_EXERCISE DETAILS_.
Could the data underneath be repeated exactly, in full?

_GIVEN RECORDS_.
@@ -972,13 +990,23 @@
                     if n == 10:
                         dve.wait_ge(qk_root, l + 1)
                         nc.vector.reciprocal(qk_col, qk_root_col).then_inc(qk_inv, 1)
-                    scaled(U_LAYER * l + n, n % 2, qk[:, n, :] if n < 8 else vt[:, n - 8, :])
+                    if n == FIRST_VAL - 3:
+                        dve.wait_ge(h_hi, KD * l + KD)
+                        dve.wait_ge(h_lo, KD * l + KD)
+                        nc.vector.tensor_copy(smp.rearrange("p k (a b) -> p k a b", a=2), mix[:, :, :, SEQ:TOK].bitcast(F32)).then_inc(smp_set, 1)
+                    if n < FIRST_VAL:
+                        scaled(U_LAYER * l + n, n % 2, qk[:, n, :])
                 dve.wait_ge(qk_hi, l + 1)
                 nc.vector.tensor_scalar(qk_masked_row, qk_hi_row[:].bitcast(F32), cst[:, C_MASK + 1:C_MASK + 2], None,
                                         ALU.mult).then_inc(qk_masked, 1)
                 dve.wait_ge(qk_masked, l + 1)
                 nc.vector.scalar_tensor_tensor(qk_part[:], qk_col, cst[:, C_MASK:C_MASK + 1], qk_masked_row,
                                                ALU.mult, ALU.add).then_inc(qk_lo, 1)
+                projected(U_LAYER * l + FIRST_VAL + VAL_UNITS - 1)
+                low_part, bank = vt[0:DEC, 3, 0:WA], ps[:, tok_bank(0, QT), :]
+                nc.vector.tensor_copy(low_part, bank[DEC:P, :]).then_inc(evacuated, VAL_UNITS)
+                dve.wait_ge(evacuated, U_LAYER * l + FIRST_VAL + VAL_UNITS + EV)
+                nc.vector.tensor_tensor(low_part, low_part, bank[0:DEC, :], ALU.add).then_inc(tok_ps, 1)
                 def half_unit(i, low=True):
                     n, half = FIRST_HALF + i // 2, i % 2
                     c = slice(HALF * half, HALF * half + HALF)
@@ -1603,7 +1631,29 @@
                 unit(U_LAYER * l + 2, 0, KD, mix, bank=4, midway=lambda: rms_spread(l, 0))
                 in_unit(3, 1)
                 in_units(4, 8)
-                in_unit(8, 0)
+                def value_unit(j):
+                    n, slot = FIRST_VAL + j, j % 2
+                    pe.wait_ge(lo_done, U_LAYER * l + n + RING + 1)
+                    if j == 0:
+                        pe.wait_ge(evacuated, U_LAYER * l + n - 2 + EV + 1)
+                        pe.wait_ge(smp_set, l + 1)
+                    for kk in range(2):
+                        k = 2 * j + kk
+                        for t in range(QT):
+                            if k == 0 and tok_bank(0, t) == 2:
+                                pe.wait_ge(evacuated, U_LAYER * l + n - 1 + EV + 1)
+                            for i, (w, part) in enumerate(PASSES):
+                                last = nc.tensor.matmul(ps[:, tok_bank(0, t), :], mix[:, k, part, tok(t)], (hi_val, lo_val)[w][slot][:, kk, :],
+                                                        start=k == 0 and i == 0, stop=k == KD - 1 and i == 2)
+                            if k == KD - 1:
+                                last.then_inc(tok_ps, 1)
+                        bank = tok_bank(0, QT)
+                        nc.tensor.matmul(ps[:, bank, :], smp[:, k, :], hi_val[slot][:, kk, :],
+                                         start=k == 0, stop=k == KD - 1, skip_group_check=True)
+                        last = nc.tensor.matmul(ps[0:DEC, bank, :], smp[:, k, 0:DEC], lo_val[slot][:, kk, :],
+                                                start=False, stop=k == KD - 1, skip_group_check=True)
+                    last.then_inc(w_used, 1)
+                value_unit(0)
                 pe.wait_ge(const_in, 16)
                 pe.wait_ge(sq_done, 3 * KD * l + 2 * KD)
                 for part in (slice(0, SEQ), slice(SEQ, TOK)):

_WRITTEN RESPONSE_.
@@ -972,13 +990,23 @@
                     if n == 10:
                         dve.wait_ge(qk_root, l + 1)
                         nc.vector.reciprocal(qk_col, qk_root_col).then_inc(qk_inv, 1)
-                    scaled(U_LAYER * l + n, n % 2, qk[:, n, :] if n < 8 else vt[:, n - 8, :])
+                    if n == FIRST_VAL - 3:
+                        dve.wait_ge(h_hi, KD * l + KD)
+                        dve.wait_ge(h_lo, KD * l + KD)
+                        nc.vector.tensor_copy(smp.rearrange("p k (a b) -> p k a b", a=2), mix[:, :, :, SEQ:TOK].bitcast(F32)).then_inc(smp_set, 1)
+                    if n < FIRST_VAL:
+                        scaled(U_LAYER * l + n, n % 2, qk[:, n, :])
                 dve.wait_ge(qk_hi, l + 1)
                 nc.vector.tensor_scalar(qk_masked_row, qk_hi_row[:].bitcast(F32), cst[:, C_MASK + 1:C_MASK + 2], None,
                                         ALU.mult).then_inc(qk_masked, 1)
                 dve.wait_ge(qk_masked, l + 1)
                 nc.vector.scalar_tensor_tensor(qk_part[:], qk_col, cst[:, C_MASK:C_MASK + 1], qk_masked_row,
                                                ALU.mult, ALU.add).then_inc(qk_lo, 1)
+                projected(U_LAYER * l + FIRST_VAL + VAL_UNITS - 1)
+                low_part, bank = vt[0:DEC, 3, 0:WA], ps[:, tok_bank(0, QT), :]
+                nc.vector.tensor_copy(low_part, bank[DEC:P, :]).then_inc(evacuated, VAL_UNITS)
+                dve.wait_ge(evacuated, U_LAYER * l + FIRST_VAL + VAL_UNITS + EV)
+                nc.vector.tensor_tensor(low_part, low_part, bank[0:DEC, :], ALU.add).then_inc(tok_ps, 1)
                 def half_unit(i, low=True):
                     n, half = FIRST_HALF + i // 2, i % 2
                     c = slice(HALF * half, HALF * half + HALF)
@@ -1603,7 +1631,29 @@
                 unit(U_LAYER * l + 2, 0, KD, mix, bank=4, midway=lambda: rms_spread(l, 0))
                 in_unit(3, 1)
                 in_units(4, 8)
-                in_unit(8, 0)
+                def value_unit(j):
+                    n, slot = FIRST_VAL + j, j % 2
+                    pe.wait_ge(lo_done, U_LAYER * l + n + RING + 1)
+                    if j == 0:
+                        pe.wait_ge(evacuated, U_LAYER * l + n - 2 + EV + 1)
+                        pe.wait_ge(smp_set, l + 1)
+                    for kk in range(2):
+                        k = 2 * j + kk
+                        for t in range(QT):
+                            if k == 0 and tok_bank(0, t) == 2:
+                                pe.wait_ge(evacuated, U_LAYER * l + n - 1 + EV + 1)
+                            for i, (w, part) in enumerate(PASSES):
+                                last = nc.tensor.matmul(ps[:, tok_bank(0, t), :], mix[:, k, part, tok(t)], (hi_val, lo_val)[w][slot][:, kk, :],
+                                                        start=k == 0 and i == 0, stop=k == KD - 1 and i == 2)
+                            if k == KD - 1:
+                                last.then_inc(tok_ps, 1)
+                        bank = tok_bank(0, QT)
+                        nc.tensor.matmul(ps[:, bank, :], smp[:, k, :], hi_val[slot][:, kk, :],
+                                         start=k == 0, stop=k == KD - 1, skip_group_check=True)
+                        last = nc.tensor.matmul(ps[0:DEC, bank, :], smp[:, k, 0:DEC], lo_val[slot][:, kk, :],
+                                                start=False, stop=k == KD - 1, skip_group_check=True)
+                    last.then_inc(w_used, 1)
+                value_unit(0)
                 pe.wait_ge(const_in, 16)
                 pe.wait_ge(sq_done, 3 * KD * l + 2 * KD)
                 for part in (slice(0, SEQ), slice(SEQ, TOK)):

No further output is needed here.